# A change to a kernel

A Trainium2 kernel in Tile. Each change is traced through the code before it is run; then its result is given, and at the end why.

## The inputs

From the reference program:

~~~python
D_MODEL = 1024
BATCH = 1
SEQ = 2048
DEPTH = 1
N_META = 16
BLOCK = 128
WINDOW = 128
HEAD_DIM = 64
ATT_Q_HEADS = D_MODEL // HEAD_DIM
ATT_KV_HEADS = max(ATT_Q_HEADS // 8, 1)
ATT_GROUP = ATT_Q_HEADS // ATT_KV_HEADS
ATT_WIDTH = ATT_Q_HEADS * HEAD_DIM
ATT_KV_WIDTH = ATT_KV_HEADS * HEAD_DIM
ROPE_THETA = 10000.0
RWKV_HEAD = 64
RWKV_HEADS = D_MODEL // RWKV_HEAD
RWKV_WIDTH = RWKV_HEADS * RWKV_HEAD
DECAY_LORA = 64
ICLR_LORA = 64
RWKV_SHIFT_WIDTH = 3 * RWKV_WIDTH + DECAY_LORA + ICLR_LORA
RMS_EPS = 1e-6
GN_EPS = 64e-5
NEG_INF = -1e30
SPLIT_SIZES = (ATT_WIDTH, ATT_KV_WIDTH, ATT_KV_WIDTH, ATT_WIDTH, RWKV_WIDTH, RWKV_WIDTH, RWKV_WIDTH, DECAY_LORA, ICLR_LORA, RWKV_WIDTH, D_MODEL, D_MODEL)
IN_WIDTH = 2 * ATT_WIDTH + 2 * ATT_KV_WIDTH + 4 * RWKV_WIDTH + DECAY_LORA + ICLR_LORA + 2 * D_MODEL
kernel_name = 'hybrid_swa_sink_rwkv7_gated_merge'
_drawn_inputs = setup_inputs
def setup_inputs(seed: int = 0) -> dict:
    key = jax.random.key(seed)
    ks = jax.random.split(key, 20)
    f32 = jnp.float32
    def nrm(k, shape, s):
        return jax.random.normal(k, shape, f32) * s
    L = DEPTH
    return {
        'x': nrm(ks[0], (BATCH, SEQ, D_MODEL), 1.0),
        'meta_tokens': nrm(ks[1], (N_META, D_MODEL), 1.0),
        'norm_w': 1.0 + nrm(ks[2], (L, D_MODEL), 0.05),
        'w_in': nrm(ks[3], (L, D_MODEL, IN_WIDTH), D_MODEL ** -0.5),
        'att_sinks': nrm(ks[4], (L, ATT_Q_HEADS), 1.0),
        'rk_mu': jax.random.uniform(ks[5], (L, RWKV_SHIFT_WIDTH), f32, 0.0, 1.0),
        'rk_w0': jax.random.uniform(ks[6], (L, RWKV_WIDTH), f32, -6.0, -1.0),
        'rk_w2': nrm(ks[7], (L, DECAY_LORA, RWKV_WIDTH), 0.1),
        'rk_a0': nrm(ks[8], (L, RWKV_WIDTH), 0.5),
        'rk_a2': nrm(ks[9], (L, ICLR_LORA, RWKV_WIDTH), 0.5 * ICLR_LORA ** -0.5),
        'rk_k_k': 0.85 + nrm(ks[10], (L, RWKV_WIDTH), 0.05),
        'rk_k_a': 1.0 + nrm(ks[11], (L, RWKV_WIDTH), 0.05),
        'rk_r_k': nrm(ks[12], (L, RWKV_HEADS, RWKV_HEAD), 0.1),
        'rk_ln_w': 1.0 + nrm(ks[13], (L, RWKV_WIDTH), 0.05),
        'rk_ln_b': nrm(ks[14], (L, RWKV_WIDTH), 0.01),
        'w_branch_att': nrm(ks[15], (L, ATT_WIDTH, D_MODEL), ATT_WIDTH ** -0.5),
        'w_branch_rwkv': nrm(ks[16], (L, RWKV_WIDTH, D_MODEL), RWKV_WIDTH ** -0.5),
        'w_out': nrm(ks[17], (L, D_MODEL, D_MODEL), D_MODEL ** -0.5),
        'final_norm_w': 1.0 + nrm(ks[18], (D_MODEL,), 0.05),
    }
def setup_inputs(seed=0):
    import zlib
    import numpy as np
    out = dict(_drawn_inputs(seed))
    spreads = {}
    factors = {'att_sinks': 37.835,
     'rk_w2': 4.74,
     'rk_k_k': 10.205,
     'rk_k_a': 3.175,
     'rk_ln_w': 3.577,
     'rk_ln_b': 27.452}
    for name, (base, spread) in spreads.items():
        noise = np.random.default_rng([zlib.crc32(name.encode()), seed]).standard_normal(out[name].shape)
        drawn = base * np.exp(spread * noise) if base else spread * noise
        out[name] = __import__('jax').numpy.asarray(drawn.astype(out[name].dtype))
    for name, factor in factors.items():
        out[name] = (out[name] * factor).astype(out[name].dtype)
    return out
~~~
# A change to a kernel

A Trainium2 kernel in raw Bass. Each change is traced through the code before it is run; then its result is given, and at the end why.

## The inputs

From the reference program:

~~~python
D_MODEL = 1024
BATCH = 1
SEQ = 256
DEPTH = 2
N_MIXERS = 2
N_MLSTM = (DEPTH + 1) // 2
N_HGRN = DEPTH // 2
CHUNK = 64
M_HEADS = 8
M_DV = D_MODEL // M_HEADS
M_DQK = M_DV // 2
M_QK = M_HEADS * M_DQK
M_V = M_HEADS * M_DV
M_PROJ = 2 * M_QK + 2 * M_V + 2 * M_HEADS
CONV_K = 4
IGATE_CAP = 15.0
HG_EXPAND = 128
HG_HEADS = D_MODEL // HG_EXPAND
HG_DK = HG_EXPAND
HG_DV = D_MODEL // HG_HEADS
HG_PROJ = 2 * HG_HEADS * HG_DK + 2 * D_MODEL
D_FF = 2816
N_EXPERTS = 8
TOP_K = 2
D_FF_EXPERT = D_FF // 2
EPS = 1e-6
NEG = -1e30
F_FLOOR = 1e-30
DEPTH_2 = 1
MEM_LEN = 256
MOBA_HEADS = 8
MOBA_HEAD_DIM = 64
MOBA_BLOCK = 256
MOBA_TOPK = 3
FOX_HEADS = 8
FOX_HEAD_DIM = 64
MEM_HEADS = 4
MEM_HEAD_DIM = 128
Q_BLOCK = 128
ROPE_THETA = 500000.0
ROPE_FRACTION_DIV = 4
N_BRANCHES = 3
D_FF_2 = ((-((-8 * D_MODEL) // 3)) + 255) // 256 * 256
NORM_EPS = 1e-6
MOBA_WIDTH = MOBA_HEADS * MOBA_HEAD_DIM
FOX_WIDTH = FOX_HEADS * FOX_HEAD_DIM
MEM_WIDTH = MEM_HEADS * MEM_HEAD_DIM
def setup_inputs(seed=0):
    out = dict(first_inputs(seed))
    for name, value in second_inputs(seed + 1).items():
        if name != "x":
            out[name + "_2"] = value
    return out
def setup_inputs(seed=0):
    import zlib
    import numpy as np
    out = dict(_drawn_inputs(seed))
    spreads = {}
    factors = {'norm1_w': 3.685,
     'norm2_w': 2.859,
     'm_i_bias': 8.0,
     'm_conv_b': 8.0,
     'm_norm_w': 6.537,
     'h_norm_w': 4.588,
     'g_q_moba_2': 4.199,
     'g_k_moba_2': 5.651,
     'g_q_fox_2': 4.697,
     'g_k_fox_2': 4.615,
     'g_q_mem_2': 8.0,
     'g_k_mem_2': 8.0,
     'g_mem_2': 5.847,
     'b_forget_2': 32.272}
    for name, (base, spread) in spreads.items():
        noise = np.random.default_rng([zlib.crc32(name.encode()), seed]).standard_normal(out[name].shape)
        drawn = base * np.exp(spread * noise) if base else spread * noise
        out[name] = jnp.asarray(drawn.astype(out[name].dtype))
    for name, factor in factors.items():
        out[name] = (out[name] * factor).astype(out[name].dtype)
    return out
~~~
--- --- ---
EXERCISE OBJECTIVE –
Everything from the line with "M_DV = D_MODEL // M_HEADS" through the line with "MOBA_HEADS = 8" should be written out exactly as it appears above, end lines included, and nothing outside that range.

ANSWER FOR THIS EXERCISE –
M_DV = D_MODEL // M_HEADS
M_DQK = M_DV // 2
M_QK = M_HEADS * M_DQK
M_V = M_HEADS * M_DV
M_PROJ = 2 * M_QK + 2 * M_V + 2 * M_HEADS
CONV_K = 4
IGATE_CAP = 15.0
HG_EXPAND = 128
HG_HEADS = D_MODEL // HG_EXPAND
HG_DK = HG_EXPAND
HG_DV = D_MODEL // HG_HEADS
HG_PROJ = 2 * HG_HEADS * HG_DK + 2 * D_MODEL
D_FF = 2816
N_EXPERTS = 8
TOP_K = 2
D_FF_EXPERT = D_FF // 2
EPS = 1e-6
NEG = -1e30
F_FLOOR = 1e-30
DEPTH_2 = 1
MEM_LEN = 256
MOBA_HEADS = 8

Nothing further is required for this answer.